Stored records
_ _ _ _ _

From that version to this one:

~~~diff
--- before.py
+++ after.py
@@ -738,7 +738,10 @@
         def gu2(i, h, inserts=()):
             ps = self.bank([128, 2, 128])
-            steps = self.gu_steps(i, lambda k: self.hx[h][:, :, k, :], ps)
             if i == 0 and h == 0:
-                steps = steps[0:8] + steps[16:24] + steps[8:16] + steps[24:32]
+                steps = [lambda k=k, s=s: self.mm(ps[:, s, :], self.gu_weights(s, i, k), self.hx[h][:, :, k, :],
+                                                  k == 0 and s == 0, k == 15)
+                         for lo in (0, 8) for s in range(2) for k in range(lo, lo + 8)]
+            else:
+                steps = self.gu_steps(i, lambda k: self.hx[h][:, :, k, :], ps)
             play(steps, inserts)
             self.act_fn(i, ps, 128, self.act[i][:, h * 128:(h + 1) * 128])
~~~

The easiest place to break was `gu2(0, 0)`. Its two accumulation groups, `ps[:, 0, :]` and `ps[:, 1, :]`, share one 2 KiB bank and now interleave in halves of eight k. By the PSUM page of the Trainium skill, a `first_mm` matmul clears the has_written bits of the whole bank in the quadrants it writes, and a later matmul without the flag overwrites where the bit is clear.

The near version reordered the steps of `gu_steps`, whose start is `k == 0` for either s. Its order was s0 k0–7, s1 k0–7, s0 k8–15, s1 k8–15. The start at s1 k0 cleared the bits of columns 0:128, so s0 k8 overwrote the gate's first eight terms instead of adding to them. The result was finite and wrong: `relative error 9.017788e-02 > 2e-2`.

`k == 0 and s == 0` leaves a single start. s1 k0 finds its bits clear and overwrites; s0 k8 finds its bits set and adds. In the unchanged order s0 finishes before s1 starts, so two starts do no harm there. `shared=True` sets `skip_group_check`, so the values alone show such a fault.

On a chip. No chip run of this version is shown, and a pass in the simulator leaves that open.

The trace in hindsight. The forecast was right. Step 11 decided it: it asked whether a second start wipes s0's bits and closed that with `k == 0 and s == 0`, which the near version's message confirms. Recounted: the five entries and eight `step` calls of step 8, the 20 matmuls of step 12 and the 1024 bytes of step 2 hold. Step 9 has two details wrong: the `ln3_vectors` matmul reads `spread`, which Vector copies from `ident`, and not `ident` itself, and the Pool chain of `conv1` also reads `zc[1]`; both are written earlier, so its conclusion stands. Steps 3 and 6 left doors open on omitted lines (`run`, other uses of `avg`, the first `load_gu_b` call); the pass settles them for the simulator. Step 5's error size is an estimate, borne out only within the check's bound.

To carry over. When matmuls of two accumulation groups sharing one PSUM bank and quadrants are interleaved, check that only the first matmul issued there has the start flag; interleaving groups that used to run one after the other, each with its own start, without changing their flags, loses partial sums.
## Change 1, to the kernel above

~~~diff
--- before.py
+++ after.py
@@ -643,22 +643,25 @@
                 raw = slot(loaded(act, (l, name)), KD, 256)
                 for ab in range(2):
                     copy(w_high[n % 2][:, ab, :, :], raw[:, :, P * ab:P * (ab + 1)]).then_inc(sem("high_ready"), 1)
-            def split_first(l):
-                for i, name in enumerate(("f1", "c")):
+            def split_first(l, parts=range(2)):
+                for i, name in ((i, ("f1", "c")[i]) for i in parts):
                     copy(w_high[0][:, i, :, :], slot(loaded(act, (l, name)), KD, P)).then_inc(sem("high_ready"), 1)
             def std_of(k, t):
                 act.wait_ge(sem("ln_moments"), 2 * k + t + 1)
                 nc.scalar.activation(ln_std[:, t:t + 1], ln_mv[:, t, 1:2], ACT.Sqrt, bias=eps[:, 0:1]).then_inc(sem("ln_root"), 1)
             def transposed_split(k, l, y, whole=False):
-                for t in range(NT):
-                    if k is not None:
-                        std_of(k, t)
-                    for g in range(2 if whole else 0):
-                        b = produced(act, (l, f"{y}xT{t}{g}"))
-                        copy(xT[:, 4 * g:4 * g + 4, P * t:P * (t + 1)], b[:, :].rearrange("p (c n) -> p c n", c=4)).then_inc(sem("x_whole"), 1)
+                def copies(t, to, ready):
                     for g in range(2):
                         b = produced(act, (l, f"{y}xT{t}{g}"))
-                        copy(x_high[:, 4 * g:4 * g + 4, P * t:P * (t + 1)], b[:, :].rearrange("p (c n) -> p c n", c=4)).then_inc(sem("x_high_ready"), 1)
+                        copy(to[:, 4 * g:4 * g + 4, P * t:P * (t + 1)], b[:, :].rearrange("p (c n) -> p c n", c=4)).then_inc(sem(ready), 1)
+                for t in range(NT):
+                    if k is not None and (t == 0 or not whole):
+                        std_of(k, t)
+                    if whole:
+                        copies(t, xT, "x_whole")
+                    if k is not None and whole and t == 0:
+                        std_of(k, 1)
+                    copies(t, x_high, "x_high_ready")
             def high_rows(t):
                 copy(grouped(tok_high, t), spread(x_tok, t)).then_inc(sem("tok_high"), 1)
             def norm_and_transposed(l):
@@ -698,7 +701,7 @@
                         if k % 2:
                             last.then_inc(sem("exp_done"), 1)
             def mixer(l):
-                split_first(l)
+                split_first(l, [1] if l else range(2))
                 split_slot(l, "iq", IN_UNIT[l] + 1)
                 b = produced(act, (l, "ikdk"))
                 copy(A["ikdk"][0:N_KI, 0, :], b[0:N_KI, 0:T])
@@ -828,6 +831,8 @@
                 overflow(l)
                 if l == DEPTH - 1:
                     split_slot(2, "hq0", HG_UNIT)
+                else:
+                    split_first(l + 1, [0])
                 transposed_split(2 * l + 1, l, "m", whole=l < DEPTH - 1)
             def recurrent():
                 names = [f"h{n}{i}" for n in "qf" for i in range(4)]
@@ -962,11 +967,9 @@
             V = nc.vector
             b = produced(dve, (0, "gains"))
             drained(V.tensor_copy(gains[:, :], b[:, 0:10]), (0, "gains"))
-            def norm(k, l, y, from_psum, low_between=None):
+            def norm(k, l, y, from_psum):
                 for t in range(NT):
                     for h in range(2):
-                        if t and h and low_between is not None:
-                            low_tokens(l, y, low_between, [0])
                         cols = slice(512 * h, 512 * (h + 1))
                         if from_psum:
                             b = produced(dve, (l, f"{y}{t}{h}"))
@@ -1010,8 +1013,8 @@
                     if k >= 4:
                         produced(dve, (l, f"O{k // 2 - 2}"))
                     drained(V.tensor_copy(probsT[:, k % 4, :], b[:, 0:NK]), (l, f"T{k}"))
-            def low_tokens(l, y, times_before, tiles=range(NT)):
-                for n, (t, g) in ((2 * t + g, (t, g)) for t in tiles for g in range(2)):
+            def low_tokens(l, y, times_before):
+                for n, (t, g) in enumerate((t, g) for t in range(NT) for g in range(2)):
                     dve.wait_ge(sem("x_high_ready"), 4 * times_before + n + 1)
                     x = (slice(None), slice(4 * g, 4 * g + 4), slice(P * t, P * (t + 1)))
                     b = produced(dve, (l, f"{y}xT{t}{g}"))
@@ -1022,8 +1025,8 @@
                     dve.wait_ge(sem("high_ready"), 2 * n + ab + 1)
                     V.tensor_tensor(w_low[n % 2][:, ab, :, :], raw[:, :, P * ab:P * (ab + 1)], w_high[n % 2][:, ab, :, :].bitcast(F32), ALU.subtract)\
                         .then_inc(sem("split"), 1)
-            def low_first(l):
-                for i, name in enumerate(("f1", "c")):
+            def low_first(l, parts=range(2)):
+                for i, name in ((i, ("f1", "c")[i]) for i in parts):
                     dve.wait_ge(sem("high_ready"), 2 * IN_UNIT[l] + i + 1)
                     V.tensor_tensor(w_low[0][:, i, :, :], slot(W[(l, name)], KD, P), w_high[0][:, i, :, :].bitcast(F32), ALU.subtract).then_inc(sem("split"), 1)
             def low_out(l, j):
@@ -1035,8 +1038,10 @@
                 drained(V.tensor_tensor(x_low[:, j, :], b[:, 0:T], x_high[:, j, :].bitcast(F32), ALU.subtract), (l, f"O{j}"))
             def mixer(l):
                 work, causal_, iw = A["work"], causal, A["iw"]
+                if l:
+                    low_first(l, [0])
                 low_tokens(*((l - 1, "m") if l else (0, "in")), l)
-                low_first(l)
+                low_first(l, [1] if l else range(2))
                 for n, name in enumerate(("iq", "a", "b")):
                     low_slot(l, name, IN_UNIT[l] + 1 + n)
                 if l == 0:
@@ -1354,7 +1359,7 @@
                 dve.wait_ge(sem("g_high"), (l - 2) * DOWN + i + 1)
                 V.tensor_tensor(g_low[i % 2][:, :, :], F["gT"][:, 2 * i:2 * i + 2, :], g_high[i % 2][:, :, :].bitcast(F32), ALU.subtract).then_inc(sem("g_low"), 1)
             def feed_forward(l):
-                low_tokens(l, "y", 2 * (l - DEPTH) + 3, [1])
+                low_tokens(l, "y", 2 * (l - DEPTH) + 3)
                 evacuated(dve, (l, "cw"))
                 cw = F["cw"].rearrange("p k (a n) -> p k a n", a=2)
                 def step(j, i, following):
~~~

_ _ _ _ _

* _Work required_
Nothing but the lines from the first line of the data through the line with "steps[8:16] + steps[24:32]" should be returned, exactly as they appear, both ends included.

* _Result for this exercise_
From that version to this one:

~~~diff
--- before.py
+++ after.py
@@ -738,7 +738,10 @@
         def gu2(i, h, inserts=()):
             ps = self.bank([128, 2, 128])
-            steps = self.gu_steps(i, lambda k: self.hx[h][:, :, k, :], ps)
             if i == 0 and h == 0:
-                steps = steps[0:8] + steps[16:24] + steps[8:16] + steps[24:32]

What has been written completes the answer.